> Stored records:
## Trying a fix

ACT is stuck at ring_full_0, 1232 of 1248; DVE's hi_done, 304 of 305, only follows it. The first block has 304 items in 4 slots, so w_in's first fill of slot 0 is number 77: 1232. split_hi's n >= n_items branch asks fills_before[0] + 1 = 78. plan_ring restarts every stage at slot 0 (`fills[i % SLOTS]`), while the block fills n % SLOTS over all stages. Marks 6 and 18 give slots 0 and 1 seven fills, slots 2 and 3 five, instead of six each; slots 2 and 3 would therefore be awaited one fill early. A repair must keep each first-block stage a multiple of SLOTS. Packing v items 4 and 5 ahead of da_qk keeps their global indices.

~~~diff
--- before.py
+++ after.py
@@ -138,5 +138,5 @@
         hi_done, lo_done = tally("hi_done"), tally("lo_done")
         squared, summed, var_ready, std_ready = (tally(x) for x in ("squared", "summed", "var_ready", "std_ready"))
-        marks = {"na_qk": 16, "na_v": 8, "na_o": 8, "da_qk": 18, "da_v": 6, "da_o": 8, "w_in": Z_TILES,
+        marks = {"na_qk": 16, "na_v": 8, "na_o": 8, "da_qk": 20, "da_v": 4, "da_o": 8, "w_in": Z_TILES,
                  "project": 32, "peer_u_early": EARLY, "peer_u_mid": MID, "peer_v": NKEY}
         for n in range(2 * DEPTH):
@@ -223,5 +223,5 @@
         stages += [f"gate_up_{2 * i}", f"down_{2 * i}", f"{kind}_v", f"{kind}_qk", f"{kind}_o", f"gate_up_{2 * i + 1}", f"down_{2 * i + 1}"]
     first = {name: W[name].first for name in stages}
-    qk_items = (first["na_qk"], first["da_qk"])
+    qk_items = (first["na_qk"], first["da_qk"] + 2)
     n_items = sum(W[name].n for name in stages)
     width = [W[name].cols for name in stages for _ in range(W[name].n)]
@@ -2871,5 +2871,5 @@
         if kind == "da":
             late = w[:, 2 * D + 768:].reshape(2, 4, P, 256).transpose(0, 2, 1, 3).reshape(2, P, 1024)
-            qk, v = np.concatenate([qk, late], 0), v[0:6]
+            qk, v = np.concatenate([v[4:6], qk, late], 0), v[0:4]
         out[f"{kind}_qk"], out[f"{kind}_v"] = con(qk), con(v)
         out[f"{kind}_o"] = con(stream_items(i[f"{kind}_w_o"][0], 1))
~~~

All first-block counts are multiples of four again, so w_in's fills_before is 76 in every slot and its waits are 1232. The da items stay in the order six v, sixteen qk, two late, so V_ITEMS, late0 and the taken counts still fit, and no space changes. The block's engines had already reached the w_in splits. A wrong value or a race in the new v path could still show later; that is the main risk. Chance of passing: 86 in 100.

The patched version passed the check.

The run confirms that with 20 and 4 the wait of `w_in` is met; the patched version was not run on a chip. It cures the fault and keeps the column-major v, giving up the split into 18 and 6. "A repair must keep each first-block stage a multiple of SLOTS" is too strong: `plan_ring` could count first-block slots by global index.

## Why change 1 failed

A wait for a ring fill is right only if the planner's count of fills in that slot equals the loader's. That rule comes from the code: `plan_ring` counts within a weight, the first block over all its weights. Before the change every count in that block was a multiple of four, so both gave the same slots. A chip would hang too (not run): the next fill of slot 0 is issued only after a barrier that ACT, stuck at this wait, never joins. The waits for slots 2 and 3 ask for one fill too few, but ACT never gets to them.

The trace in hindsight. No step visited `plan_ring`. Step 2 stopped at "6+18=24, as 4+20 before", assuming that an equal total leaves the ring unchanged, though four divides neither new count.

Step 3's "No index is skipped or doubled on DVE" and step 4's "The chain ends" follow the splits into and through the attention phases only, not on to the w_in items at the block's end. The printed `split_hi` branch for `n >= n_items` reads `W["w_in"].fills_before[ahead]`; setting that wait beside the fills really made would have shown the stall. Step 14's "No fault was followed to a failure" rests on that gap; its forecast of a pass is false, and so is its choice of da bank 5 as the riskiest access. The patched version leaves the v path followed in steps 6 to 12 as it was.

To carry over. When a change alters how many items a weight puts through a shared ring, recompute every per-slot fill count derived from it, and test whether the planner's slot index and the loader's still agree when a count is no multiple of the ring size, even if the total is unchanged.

---

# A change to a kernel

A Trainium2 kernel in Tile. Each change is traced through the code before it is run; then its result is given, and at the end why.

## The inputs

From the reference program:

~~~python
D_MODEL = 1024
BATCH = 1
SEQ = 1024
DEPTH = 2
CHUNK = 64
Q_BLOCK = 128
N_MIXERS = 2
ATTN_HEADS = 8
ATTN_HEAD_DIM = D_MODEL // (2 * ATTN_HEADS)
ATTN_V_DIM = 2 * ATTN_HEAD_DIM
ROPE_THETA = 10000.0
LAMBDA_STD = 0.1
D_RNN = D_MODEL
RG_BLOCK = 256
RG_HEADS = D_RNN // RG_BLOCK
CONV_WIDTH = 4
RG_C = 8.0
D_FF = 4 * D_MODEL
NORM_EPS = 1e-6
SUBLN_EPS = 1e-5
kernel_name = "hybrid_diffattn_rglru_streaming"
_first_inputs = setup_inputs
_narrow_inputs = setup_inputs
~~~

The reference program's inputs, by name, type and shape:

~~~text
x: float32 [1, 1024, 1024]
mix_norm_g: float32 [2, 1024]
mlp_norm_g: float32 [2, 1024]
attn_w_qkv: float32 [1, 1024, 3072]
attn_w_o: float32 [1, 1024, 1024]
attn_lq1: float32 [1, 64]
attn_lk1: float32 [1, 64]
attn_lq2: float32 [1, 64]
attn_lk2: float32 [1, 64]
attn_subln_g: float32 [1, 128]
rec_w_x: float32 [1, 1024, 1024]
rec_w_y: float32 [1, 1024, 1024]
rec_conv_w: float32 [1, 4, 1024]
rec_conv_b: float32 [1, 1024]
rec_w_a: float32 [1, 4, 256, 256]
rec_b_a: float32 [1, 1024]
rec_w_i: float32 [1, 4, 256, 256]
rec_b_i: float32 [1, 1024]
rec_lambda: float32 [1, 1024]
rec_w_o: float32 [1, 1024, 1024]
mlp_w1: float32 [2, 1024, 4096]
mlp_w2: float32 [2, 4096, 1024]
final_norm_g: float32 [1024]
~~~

> Goal of the exercise: An exact, complete copy of the lines above from the one with "## Trying a fix" through the one with "late], 0), v[0:6]" is the whole answer.

> Answer to this exercise:
## Trying a fix

ACT is stuck at ring_full_0, 1232 of 1248; DVE's hi_done, 304 of 305, only follows it. The first block has 304 items in 4 slots, so w_in's first fill of slot 0 is number 77: 1232. split_hi's n >= n_items branch asks fills_before[0] + 1 = 78. plan_ring restarts every stage at slot 0 (`fills[i % SLOTS]`), while the block fills n % SLOTS over all stages. Marks 6 and 18 give slots 0 and 1 seven fills, slots 2 and 3 five, instead of six each; slots 2 and 3 would therefore be awaited one fill early. A repair must keep each first-block stage a multiple of SLOTS. Packing v items 4 and 5 ahead of da_qk keeps their global indices.

~~~diff
--- before.py
+++ after.py
@@ -138,5 +138,5 @@
         hi_done, lo_done = tally("hi_done"), tally("lo_done")
         squared, summed, var_ready, std_ready = (tally(x) for x in ("squared", "summed", "var_ready", "std_ready"))
-        marks = {"na_qk": 16, "na_v": 8, "na_o": 8, "da_qk": 18, "da_v": 6, "da_o": 8, "w_in": Z_TILES,
+        marks = {"na_qk": 16, "na_v": 8, "na_o": 8, "da_qk": 20, "da_v": 4, "da_o": 8, "w_in": Z_TILES,
                  "project": 32, "peer_u_early": EARLY, "peer_u_mid": MID, "peer_v": NKEY}
         for n in range(2 * DEPTH):
@@ -223,5 +223,5 @@
         stages += [f"gate_up_{2 * i}", f"down_{2 * i}", f"{kind}_v", f"{kind}_qk", f"{kind}_o", f"gate_up_{2 * i + 1}", f"down_{2 * i + 1}"]
     first = {name: W[name].first for name in stages}
-    qk_items = (first["na_qk"], first["da_qk"])
+    qk_items = (first["na_qk"], first["da_qk"] + 2)
     n_items = sum(W[name].n for name in stages)
     width = [W[name].cols for name in stages for _ in range(W[name].n)]
@@ -2871,5 +2871,5 @@
         if kind == "da":
             late = w[:, 2 * D + 768:].reshape(2, 4, P, 256).transpose(0, 2, 1, 3).reshape(2, P, 1024)
-            qk, v = np.concatenate([qk, late], 0), v[0:6]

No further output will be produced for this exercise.